• _WORK INSTRUCTION_
Give back exactly the lines of the material below, starting with the line with "Pool, which follows" and going on through the line with "its expert 1.".
• • • •
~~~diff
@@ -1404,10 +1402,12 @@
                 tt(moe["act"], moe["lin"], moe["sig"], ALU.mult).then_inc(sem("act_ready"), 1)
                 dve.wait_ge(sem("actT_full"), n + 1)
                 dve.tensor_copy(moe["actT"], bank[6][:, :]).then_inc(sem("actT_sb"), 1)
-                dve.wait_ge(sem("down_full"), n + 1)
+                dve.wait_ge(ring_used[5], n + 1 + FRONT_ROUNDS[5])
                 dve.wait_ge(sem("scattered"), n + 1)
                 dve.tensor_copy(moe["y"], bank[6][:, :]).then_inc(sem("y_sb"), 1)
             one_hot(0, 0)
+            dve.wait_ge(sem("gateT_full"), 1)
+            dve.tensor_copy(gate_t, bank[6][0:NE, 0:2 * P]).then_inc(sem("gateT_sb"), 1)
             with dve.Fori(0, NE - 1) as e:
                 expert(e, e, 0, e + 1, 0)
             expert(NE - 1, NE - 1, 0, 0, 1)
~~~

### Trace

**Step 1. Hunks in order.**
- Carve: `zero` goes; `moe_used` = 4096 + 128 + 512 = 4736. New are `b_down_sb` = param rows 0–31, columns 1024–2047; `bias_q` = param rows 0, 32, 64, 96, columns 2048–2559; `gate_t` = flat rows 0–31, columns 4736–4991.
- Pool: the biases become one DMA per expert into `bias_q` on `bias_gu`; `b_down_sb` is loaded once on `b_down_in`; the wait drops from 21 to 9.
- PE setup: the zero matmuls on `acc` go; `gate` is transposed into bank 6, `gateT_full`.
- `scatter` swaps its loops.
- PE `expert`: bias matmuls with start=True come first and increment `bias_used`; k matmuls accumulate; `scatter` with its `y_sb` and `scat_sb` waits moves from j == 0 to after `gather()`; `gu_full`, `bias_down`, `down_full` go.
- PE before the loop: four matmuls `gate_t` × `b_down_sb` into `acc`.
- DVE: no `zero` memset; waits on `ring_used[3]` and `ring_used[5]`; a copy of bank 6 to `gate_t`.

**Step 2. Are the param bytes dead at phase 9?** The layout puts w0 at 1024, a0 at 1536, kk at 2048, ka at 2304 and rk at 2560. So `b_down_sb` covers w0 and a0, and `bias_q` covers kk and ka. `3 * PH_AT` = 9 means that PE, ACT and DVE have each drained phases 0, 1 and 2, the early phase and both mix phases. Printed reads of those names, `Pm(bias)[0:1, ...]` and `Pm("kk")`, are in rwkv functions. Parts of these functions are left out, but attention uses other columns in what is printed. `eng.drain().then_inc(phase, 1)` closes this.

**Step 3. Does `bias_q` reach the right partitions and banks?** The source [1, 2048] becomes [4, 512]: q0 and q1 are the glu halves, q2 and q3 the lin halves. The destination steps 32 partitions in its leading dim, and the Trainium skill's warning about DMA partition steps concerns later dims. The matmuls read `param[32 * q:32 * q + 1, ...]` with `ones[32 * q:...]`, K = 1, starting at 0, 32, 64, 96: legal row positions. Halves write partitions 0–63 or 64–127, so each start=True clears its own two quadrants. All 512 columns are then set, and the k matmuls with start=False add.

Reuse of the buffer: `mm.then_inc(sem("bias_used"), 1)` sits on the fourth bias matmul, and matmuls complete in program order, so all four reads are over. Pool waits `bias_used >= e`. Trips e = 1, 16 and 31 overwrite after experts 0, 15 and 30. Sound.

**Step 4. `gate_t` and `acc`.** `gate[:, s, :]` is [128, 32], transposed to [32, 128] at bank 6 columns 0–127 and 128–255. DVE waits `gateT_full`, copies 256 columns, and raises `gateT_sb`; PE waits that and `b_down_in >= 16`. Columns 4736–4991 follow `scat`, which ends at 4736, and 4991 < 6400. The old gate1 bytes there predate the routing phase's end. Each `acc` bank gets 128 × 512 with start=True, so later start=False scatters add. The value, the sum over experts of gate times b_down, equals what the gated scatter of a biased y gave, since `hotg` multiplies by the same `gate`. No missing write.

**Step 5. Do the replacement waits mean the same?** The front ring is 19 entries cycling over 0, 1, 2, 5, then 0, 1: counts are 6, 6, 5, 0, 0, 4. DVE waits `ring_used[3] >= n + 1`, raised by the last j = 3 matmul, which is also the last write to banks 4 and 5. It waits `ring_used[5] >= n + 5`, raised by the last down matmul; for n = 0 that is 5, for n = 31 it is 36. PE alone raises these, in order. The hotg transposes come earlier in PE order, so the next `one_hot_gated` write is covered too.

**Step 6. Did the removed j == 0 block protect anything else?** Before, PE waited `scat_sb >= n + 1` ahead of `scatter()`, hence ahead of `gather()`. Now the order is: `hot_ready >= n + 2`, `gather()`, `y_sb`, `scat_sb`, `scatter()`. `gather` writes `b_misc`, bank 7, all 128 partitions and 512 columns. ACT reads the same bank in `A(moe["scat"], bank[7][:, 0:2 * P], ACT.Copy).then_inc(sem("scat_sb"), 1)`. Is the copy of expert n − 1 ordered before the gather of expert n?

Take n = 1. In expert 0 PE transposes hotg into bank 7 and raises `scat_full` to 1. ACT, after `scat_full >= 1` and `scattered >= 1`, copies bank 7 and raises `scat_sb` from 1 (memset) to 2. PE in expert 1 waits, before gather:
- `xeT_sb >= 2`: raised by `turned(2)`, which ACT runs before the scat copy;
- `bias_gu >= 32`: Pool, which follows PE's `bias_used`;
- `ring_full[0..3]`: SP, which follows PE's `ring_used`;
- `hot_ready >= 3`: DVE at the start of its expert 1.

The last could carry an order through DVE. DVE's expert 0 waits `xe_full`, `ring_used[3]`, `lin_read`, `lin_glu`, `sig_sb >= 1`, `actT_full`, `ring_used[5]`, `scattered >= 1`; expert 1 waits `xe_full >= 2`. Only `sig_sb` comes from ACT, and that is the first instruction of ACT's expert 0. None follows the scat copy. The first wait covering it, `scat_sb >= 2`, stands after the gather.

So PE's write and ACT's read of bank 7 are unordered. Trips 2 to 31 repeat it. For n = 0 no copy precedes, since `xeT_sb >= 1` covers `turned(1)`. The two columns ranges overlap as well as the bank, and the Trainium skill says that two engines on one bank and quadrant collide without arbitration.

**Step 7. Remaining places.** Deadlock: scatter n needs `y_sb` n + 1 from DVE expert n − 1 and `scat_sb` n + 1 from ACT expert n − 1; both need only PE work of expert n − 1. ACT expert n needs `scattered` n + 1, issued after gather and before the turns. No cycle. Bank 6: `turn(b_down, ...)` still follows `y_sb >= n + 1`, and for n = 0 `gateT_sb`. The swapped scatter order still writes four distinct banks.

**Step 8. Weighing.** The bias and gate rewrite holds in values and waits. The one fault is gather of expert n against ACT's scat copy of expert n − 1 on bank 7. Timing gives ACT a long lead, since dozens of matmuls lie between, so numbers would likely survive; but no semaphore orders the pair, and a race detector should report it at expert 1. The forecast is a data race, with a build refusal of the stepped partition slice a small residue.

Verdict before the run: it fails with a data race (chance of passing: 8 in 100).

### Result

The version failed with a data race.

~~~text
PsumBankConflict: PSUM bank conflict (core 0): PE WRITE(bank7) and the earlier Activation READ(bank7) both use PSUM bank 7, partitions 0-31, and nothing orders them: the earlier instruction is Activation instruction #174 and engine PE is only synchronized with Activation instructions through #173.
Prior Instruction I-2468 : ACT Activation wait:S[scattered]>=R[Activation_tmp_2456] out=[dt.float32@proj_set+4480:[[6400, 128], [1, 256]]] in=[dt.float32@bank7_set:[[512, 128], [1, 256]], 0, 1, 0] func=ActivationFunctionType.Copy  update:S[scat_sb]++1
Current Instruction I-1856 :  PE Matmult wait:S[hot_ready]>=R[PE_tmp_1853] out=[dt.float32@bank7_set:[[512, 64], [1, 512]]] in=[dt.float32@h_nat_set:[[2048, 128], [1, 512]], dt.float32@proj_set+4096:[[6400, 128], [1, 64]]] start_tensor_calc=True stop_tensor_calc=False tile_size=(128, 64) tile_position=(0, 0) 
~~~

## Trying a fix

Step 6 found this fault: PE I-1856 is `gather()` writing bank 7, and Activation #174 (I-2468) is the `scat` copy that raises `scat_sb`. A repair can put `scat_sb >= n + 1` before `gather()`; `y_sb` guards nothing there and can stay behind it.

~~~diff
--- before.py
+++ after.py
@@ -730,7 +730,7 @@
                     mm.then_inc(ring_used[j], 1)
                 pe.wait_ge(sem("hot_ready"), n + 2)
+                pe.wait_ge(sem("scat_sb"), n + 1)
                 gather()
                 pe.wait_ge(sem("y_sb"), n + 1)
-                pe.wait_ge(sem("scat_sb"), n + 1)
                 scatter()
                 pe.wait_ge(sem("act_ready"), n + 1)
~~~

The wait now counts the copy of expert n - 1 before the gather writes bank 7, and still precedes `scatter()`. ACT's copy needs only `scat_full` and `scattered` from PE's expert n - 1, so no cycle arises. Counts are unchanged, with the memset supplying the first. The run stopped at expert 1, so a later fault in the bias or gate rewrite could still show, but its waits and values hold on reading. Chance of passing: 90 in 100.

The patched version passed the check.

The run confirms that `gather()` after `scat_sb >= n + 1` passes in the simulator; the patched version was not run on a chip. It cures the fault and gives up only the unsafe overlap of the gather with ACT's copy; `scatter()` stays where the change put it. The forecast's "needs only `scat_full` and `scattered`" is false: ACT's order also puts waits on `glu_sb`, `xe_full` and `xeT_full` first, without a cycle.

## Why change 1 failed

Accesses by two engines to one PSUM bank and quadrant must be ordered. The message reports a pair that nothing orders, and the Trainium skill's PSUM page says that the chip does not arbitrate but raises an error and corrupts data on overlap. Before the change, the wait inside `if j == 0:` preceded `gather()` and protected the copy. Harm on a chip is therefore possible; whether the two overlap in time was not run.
• • • •
• _RESULT FOR THIS EXERCISE_
- `bias_gu >= 32`: Pool, which follows PE's `bias_used`;
- `ring_full[0..3]`: SP, which follows PE's `ring_used`;
- `hot_ready >= 3`: DVE at the start of its expert 1.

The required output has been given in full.